Extracted data:

□ □ □ □ □ □ □

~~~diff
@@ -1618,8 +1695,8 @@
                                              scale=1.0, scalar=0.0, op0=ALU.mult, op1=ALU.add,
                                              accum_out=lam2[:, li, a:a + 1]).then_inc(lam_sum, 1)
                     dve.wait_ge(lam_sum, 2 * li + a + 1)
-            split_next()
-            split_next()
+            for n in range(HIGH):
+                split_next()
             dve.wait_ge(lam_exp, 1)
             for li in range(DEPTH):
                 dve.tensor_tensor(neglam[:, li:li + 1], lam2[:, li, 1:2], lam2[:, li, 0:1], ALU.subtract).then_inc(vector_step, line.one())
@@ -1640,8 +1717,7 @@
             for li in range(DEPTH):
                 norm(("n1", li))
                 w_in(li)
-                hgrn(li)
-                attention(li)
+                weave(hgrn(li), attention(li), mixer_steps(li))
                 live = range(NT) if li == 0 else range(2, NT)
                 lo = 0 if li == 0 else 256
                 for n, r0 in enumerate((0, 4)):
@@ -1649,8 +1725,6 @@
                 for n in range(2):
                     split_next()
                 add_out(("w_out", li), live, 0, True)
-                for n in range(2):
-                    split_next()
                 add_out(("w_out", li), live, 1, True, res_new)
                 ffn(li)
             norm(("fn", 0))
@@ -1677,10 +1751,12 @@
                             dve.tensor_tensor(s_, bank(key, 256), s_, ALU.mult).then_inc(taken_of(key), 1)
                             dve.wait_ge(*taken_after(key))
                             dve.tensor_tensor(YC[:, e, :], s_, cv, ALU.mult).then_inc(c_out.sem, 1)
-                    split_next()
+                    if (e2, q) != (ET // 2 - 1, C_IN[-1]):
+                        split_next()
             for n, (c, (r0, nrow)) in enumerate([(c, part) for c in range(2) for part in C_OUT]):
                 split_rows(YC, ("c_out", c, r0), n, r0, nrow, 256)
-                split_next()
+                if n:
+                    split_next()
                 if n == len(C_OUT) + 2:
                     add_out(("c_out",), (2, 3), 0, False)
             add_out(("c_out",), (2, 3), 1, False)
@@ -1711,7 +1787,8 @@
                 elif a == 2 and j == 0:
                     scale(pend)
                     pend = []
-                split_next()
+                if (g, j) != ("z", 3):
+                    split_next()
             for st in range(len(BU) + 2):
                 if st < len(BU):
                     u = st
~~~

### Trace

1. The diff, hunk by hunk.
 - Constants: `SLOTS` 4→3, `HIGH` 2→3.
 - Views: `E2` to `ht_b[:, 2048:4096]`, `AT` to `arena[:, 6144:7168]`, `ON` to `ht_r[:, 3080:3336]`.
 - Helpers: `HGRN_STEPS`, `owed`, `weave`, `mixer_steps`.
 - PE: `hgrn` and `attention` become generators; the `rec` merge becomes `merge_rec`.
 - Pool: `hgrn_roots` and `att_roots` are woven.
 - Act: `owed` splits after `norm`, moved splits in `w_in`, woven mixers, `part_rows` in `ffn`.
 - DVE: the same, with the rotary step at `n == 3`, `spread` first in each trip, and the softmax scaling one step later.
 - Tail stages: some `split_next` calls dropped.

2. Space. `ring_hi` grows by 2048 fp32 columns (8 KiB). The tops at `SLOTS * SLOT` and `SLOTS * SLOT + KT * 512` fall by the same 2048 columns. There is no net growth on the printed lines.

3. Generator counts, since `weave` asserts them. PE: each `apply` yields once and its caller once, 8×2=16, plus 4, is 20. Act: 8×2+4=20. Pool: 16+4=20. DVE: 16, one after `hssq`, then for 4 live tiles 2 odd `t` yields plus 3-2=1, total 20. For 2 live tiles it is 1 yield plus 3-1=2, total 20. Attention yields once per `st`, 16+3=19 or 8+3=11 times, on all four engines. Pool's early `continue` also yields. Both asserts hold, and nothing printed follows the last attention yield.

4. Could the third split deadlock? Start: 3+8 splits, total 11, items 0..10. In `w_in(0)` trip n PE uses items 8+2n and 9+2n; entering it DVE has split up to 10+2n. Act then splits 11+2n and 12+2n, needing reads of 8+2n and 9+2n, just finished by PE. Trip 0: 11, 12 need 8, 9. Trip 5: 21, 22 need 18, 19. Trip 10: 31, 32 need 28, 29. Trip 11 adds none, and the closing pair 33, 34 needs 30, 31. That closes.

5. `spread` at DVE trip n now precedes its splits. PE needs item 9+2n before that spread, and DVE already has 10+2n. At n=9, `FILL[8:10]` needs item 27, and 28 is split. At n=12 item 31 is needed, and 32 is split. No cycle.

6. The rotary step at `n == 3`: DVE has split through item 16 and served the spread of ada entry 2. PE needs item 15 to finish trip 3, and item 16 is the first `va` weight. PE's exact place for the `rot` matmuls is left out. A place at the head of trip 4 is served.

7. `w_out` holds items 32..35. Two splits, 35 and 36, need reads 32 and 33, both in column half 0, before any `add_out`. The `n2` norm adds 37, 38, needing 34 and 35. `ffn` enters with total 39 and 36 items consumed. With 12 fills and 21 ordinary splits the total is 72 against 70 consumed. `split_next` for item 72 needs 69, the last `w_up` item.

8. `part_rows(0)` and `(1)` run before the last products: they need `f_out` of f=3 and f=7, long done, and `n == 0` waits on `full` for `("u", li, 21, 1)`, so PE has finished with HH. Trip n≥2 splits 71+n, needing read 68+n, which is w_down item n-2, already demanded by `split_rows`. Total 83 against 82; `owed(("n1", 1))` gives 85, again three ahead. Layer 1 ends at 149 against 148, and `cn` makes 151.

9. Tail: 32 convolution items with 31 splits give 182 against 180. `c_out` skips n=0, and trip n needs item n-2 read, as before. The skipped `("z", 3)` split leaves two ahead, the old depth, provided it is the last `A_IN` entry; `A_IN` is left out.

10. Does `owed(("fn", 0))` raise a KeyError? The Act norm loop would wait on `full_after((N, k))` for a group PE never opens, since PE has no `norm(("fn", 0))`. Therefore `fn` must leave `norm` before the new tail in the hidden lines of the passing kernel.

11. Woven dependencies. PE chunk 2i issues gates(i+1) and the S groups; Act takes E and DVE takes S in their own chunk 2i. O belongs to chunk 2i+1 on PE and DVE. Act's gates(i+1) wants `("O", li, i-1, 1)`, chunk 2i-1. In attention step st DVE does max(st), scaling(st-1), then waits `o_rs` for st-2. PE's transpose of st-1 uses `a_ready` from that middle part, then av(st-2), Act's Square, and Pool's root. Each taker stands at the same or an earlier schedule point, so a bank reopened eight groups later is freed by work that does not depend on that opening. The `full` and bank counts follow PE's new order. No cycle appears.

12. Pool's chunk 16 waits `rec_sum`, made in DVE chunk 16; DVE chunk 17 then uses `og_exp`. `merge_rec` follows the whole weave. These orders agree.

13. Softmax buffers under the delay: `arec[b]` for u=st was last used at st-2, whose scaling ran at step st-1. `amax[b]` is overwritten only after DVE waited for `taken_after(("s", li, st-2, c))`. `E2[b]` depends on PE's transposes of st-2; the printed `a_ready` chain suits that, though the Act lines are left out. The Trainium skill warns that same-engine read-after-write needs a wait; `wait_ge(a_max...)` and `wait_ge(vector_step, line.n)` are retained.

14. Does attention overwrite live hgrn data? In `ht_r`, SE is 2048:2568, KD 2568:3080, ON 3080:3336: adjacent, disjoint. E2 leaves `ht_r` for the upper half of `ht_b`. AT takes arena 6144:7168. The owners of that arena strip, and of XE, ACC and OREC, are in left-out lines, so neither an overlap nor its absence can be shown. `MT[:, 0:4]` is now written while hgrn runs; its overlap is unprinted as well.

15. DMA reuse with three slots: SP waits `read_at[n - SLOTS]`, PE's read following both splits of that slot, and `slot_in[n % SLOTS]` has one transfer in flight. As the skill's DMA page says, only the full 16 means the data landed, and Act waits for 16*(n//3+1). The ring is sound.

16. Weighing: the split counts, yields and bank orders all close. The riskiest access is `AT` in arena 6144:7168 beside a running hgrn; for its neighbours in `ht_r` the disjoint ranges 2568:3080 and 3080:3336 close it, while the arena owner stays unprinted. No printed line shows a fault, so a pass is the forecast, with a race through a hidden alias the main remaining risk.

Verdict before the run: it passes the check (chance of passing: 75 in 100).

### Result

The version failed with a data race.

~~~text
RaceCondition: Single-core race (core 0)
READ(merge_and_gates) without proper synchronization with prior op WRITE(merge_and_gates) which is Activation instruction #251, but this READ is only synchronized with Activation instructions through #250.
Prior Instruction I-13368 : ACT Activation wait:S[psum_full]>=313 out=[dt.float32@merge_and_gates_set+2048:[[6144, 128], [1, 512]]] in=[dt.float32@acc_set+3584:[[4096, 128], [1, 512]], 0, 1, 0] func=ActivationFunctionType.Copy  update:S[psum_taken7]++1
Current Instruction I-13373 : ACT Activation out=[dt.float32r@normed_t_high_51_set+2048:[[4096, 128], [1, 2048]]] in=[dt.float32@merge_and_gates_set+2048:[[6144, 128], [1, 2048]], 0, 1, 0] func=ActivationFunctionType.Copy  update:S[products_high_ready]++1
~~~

□ □ □ □ □ □ □

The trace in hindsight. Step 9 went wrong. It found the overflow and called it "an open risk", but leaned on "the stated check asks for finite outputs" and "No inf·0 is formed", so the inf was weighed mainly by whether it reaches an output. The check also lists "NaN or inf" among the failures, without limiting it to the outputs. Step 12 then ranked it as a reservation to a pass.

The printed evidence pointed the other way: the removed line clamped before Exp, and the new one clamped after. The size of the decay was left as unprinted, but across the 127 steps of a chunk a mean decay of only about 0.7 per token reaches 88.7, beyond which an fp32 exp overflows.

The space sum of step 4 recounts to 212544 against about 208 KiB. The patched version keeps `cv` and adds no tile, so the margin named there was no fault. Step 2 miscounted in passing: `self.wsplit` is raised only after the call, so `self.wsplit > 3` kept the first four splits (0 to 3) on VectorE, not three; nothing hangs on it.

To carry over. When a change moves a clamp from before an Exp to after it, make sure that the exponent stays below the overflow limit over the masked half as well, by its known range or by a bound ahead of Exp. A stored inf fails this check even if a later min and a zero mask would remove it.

□ □ □ □ □ □ □

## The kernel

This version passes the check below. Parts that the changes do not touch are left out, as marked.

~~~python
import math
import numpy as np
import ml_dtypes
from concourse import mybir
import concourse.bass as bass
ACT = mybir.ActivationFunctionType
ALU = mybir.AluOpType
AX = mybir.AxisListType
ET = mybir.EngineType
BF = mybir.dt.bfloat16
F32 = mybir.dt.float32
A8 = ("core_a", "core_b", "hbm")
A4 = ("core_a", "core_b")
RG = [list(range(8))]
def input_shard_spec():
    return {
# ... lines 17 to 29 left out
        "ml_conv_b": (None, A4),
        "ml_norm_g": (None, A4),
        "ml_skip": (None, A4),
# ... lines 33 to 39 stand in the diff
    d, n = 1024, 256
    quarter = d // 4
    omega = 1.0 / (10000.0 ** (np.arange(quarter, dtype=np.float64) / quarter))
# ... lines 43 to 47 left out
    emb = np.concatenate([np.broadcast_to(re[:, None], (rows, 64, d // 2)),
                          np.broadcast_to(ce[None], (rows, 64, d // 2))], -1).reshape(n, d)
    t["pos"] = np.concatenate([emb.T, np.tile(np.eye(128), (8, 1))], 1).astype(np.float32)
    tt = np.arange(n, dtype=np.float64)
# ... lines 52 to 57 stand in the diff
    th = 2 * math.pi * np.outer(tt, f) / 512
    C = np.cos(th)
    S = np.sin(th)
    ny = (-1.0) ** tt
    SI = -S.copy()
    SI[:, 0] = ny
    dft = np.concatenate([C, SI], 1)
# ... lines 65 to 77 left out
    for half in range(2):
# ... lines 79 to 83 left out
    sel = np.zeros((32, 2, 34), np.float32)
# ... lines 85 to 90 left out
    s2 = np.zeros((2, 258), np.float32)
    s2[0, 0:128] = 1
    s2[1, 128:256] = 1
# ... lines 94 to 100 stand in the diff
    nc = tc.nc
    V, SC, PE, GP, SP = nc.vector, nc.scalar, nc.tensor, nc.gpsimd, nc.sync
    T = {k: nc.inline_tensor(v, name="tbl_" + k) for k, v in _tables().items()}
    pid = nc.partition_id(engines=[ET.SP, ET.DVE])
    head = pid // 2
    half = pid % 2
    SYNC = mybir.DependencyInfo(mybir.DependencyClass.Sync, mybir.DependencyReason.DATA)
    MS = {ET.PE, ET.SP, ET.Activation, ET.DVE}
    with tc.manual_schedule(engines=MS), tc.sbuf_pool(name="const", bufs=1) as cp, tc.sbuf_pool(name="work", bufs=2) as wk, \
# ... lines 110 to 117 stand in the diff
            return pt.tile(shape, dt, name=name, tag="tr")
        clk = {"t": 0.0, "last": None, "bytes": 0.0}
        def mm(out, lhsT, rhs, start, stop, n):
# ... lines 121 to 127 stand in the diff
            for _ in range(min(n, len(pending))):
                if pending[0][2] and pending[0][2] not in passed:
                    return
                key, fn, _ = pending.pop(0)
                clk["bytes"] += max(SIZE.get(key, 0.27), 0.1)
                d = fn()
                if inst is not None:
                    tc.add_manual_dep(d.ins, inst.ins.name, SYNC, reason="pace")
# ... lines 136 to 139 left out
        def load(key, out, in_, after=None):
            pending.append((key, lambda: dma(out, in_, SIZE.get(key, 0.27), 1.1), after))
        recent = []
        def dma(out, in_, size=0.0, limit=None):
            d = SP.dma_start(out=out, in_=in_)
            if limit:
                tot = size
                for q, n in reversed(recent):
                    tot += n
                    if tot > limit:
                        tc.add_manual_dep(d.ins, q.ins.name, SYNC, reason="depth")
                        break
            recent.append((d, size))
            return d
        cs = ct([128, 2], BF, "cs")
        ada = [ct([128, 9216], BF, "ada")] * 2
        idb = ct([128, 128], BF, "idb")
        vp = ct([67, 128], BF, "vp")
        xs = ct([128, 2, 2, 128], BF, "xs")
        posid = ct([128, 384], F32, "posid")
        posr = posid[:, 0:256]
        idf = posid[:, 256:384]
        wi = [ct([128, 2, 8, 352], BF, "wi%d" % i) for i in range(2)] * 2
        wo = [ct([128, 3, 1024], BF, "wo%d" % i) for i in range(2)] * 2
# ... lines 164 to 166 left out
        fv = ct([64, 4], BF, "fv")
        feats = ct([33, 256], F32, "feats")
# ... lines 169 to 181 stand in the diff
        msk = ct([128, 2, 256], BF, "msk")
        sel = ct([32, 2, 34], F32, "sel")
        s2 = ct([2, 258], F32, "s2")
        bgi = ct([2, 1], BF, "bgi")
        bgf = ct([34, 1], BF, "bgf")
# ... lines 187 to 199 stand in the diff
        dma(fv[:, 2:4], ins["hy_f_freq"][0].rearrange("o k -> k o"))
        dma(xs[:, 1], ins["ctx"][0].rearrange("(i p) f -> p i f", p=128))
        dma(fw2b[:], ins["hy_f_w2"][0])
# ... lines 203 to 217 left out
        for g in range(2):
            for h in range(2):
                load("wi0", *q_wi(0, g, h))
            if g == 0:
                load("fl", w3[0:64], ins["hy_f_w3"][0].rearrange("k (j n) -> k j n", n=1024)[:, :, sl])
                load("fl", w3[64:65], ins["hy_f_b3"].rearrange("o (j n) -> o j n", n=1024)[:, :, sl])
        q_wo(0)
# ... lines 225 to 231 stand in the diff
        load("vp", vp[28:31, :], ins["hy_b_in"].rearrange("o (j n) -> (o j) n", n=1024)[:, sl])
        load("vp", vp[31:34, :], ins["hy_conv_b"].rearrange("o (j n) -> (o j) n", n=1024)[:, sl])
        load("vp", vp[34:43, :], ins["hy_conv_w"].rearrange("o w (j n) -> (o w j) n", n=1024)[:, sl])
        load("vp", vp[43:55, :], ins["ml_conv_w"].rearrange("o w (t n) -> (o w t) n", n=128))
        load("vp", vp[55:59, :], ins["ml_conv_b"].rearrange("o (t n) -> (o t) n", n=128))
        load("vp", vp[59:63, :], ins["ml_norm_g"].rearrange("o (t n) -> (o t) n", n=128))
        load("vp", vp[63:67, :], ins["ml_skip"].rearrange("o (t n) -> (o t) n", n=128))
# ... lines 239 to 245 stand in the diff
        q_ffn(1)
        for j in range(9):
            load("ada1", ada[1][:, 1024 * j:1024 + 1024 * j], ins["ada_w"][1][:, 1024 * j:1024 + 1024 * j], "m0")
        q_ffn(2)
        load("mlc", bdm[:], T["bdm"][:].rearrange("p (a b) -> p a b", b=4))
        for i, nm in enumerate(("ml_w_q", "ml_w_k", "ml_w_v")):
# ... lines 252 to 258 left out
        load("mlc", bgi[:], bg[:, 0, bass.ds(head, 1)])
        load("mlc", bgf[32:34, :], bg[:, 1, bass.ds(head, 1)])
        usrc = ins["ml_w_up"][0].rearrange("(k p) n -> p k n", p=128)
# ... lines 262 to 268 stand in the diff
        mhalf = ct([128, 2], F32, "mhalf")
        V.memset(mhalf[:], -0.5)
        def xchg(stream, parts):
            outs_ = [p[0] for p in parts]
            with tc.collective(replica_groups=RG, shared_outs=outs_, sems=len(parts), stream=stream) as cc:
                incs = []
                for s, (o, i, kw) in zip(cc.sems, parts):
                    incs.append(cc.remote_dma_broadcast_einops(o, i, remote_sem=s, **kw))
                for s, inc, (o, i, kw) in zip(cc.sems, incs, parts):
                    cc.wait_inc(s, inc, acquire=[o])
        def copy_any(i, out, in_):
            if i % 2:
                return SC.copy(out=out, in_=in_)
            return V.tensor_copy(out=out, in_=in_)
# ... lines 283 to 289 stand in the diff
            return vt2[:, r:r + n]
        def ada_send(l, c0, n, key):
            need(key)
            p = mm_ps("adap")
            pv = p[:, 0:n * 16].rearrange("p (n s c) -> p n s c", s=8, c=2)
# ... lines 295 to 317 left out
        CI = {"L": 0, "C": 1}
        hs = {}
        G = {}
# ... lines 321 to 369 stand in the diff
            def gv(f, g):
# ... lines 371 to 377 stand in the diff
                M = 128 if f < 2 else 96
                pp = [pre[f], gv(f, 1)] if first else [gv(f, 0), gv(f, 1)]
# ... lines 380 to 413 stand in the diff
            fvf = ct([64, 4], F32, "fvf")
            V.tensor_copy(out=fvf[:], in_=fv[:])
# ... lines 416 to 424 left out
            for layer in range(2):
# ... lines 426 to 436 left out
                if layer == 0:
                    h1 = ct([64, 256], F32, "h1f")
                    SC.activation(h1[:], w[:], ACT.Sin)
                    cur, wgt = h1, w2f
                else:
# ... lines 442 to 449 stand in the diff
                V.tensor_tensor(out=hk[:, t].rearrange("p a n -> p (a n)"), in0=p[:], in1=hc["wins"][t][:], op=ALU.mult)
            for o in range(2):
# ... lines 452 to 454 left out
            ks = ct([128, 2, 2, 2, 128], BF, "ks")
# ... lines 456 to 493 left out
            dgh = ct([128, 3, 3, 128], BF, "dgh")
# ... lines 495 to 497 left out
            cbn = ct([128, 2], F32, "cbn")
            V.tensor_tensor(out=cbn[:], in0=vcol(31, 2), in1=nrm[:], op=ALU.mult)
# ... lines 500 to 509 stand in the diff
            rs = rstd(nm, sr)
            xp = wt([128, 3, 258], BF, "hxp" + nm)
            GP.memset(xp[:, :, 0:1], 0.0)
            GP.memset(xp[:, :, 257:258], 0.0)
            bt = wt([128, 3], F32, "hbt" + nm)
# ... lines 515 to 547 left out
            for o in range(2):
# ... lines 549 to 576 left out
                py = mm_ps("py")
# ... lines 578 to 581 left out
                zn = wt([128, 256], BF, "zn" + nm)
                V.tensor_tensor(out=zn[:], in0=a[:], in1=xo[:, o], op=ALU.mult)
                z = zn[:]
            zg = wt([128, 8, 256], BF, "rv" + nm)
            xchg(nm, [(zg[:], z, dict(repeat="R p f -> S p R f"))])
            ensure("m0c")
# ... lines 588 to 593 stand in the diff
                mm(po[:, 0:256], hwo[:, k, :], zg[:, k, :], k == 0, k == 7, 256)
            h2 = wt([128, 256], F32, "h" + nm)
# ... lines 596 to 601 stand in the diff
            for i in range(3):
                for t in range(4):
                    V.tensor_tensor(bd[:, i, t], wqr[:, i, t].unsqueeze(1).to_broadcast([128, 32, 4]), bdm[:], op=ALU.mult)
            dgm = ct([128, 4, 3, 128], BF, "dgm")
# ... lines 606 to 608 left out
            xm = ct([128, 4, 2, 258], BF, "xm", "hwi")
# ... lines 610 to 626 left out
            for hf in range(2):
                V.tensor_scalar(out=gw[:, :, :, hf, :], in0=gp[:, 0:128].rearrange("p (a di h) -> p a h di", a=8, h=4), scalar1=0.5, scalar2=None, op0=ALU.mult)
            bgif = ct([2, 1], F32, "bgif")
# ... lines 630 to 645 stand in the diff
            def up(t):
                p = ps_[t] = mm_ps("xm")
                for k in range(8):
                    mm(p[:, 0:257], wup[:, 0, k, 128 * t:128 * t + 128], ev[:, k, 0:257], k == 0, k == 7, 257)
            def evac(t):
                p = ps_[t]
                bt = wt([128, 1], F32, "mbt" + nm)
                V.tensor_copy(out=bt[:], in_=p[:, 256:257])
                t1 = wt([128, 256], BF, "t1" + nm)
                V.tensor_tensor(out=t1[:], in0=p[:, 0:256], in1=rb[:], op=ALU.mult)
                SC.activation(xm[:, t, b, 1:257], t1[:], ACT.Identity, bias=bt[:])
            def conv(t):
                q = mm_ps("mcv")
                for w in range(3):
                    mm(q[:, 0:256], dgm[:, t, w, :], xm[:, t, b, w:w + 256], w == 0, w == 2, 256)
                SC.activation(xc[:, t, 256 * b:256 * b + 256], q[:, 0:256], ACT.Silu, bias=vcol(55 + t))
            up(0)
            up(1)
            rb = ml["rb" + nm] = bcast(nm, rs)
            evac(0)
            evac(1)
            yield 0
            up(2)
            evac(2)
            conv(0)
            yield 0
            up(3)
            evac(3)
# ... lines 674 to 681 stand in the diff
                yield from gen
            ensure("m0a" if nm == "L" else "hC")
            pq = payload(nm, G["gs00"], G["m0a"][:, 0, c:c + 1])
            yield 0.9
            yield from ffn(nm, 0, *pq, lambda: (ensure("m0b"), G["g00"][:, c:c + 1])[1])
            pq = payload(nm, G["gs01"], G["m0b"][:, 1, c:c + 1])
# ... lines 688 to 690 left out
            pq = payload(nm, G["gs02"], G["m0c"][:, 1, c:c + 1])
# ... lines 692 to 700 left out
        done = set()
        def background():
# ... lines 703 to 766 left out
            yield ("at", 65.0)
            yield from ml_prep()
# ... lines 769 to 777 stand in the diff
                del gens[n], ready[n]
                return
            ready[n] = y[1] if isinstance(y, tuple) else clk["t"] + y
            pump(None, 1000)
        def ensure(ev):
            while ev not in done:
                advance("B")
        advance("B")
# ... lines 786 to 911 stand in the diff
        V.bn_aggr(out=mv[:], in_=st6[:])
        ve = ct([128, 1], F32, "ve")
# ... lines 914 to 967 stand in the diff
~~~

□ □ □ □ □ □ □

Your task:
Find the lines in the records that contain the word "rotary", then copy every one of them.

Result for this exercise:
 - DVE: the same, with the rotary step at `n == 3`, `spread` first in each trip, and the softmax scaling one step later.
6. The rotary step at `n == 3`: DVE has split through item 16 and served the spread of ada entry 2. PE needs item 15 to finish trip 3, and item 16 is the first `va` weight. PE's exact place for the `rot` matmuls is left out. A place at the head of trip 4 is served.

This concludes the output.